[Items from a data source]

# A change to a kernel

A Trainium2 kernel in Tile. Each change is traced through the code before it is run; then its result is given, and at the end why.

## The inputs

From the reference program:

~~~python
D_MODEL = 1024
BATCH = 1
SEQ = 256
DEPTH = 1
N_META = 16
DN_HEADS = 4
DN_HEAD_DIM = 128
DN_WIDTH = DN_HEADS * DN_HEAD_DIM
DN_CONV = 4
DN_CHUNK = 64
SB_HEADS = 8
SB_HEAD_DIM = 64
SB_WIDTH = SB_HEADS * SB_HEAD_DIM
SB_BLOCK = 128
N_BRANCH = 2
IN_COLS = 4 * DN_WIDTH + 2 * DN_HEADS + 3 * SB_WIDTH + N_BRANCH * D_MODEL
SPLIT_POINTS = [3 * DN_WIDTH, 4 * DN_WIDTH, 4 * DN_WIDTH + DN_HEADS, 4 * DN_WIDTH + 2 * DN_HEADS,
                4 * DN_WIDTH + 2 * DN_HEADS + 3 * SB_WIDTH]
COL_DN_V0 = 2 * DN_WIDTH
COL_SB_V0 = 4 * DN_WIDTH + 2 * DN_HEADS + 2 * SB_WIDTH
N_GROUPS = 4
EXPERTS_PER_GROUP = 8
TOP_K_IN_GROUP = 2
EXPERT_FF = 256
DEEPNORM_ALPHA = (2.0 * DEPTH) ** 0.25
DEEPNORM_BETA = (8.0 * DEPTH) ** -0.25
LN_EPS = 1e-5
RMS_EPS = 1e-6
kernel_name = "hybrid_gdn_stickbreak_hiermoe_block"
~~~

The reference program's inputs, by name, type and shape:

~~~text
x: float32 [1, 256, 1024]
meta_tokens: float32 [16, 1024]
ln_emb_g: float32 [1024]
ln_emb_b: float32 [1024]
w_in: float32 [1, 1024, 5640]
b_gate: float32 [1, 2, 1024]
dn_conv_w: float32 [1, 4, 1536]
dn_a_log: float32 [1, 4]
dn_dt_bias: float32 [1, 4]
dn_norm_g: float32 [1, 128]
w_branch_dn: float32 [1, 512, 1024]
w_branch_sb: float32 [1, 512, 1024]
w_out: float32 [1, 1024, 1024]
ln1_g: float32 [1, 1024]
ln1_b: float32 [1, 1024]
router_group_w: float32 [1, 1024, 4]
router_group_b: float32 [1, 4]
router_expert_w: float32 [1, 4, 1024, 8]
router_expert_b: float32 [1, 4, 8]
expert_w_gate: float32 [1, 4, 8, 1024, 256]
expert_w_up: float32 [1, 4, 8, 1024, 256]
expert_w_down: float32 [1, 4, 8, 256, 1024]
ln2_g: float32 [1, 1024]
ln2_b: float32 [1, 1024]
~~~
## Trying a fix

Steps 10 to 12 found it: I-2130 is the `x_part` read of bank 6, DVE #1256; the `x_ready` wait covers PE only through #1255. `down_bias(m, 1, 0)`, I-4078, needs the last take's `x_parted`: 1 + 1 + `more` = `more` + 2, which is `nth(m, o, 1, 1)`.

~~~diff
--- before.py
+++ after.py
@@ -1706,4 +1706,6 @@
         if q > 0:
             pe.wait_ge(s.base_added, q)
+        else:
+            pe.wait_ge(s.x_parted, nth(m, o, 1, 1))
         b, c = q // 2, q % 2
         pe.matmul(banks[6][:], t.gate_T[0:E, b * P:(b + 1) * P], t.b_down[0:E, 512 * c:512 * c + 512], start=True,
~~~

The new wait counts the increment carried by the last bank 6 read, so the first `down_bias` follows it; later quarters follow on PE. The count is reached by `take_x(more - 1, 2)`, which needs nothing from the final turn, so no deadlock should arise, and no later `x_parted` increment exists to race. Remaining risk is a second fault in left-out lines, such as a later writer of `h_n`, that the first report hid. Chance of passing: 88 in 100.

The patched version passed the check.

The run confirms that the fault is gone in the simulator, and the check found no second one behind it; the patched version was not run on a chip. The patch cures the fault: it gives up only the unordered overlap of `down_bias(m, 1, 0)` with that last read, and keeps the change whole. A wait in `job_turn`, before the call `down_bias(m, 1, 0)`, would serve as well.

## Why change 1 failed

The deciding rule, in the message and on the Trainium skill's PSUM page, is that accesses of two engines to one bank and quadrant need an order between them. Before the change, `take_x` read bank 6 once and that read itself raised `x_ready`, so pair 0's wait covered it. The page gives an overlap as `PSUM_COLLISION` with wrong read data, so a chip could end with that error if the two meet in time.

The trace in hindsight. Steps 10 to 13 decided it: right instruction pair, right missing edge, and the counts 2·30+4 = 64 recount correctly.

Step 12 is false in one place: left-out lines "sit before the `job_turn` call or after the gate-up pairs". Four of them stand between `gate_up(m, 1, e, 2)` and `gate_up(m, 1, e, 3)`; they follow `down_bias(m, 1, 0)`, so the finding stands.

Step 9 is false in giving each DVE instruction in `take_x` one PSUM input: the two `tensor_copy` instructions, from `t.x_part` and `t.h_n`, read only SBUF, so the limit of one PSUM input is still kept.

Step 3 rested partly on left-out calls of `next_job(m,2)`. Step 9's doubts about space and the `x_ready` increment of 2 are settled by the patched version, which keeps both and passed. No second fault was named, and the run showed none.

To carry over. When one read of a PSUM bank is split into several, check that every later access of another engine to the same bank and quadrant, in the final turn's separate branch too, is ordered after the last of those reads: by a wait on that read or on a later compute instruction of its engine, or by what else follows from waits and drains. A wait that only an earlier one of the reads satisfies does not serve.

What is needed: Give each line of the records above again, unchanged.

Solved problem:
# A change to a kernel

A Trainium2 kernel in Tile. Each change is traced through the code before it is run; then its result is given, and at the end why.

## The inputs

From the reference program:

~~~python
D_MODEL = 1024
BATCH = 1
SEQ = 256
DEPTH = 1
N_META = 16
DN_HEADS = 4
DN_HEAD_DIM = 128
DN_WIDTH = DN_HEADS * DN_HEAD_DIM
DN_CONV = 4
DN_CHUNK = 64
SB_HEADS = 8
SB_HEAD_DIM = 64
SB_WIDTH = SB_HEADS * SB_HEAD_DIM
SB_BLOCK = 128
N_BRANCH = 2
IN_COLS = 4 * DN_WIDTH + 2 * DN_HEADS + 3 * SB_WIDTH + N_BRANCH * D_MODEL
SPLIT_POINTS = [3 * DN_WIDTH, 4 * DN_WIDTH, 4 * DN_WIDTH + DN_HEADS, 4 * DN_WIDTH + 2 * DN_HEADS,
                4 * DN_WIDTH + 2 * DN_HEADS + 3 * SB_WIDTH]
COL_DN_V0 = 2 * DN_WIDTH
COL_SB_V0 = 4 * DN_WIDTH + 2 * DN_HEADS + 2 * SB_WIDTH
N_GROUPS = 4
EXPERTS_PER_GROUP = 8
TOP_K_IN_GROUP = 2
EXPERT_FF = 256
DEEPNORM_ALPHA = (2.0 * DEPTH) ** 0.25
DEEPNORM_BETA = (8.0 * DEPTH) ** -0.25
LN_EPS = 1e-5
RMS_EPS = 1e-6
kernel_name = "hybrid_gdn_stickbreak_hiermoe_block"
~~~

The reference program's inputs, by name, type and shape:

~~~text
x: float32 [1, 256, 1024]
meta_tokens: float32 [16, 1024]
ln_emb_g: float32 [1024]
ln_emb_b: float32 [1024]
w_in: float32 [1, 1024, 5640]
b_gate: float32 [1, 2, 1024]
dn_conv_w: float32 [1, 4, 1536]
dn_a_log: float32 [1, 4]
dn_dt_bias: float32 [1, 4]
dn_norm_g: float32 [1, 128]
w_branch_dn: float32 [1, 512, 1024]
w_branch_sb: float32 [1, 512, 1024]
w_out: float32 [1, 1024, 1024]
ln1_g: float32 [1, 1024]
ln1_b: float32 [1, 1024]
router_group_w: float32 [1, 1024, 4]
router_group_b: float32 [1, 4]
router_expert_w: float32 [1, 4, 1024, 8]
router_expert_b: float32 [1, 4, 8]
expert_w_gate: float32 [1, 4, 8, 1024, 256]
expert_w_up: float32 [1, 4, 8, 1024, 256]
expert_w_down: float32 [1, 4, 8, 256, 1024]
ln2_g: float32 [1, 1024]
ln2_b: float32 [1, 1024]
~~~
## Trying a fix

Steps 10 to 12 found it: I-2130 is the `x_part` read of bank 6, DVE #1256; the `x_ready` wait covers PE only through #1255. `down_bias(m, 1, 0)`, I-4078, needs the last take's `x_parted`: 1 + 1 + `more` = `more` + 2, which is `nth(m, o, 1, 1)`.

~~~diff
--- before.py
+++ after.py
@@ -1706,4 +1706,6 @@
         if q > 0:
             pe.wait_ge(s.base_added, q)
+        else:
+            pe.wait_ge(s.x_parted, nth(m, o, 1, 1))
         b, c = q // 2, q % 2
         pe.matmul(banks[6][:], t.gate_T[0:E, b * P:(b + 1) * P], t.b_down[0:E, 512 * c:512 * c + 512], start=True,
~~~

The new wait counts the increment carried by the last bank 6 read, so the first `down_bias` follows it; later quarters follow on PE. The count is reached by `take_x(more - 1, 2)`, which needs nothing from the final turn, so no deadlock should arise, and no later `x_parted` increment exists to race. Remaining risk is a second fault in left-out lines, such as a later writer of `h_n`, that the first report hid. Chance of passing: 88 in 100.

The patched version passed the check.

The run confirms that the fault is gone in the simulator, and the check found no second one behind it; the patched version was not run on a chip. The patch cures the fault: it gives up only the unordered overlap of `down_bias(m, 1, 0)` with that last read, and keeps the change whole. A wait in `job_turn`, before the call `down_bias(m, 1, 0)`, would serve as well.

## Why change 1 failed

The deciding rule, in the message and on the Trainium skill's PSUM page, is that accesses of two engines to one bank and quadrant need an order between them. Before the change, `take_x` read bank 6 once and that read itself raised `x_ready`, so pair 0's wait covered it. The page gives an overlap as `PSUM_COLLISION` with wrong read data, so a chip could end with that error if the two meet in time.

The trace in hindsight. Steps 10 to 13 decided it: right instruction pair, right missing edge, and the counts 2·30+4 = 64 recount correctly.

Step 12 is false in one place: left-out lines "sit before the `job_turn` call or after the gate-up pairs". Four of them stand between `gate_up(m, 1, e, 2)` and `gate_up(m, 1, e, 3)`; they follow `down_bias(m, 1, 0)`, so the finding stands.

Step 9 is false in giving each DVE instruction in `take_x` one PSUM input: the two `tensor_copy` instructions, from `t.x_part` and `t.h_n`, read only SBUF, so the limit of one PSUM input is still kept.

Step 3 rested partly on left-out calls of `next_job(m,2)`. Step 9's doubts about space and the `x_ready` increment of 2 are settled by the patched version, which keeps both and passed. No second fault was named, and the run showed none.

To carry over. When one read of a PSUM bank is split into several, check that every later access of another engine to the same bank and quadrant, in the final turn's separate branch too, is ordered after the last of those reads: by a wait on that read or on a later compute instruction of its engine, or by what else follows from waits and drains. A wait that only an earlier one of the reads satisfies does not serve.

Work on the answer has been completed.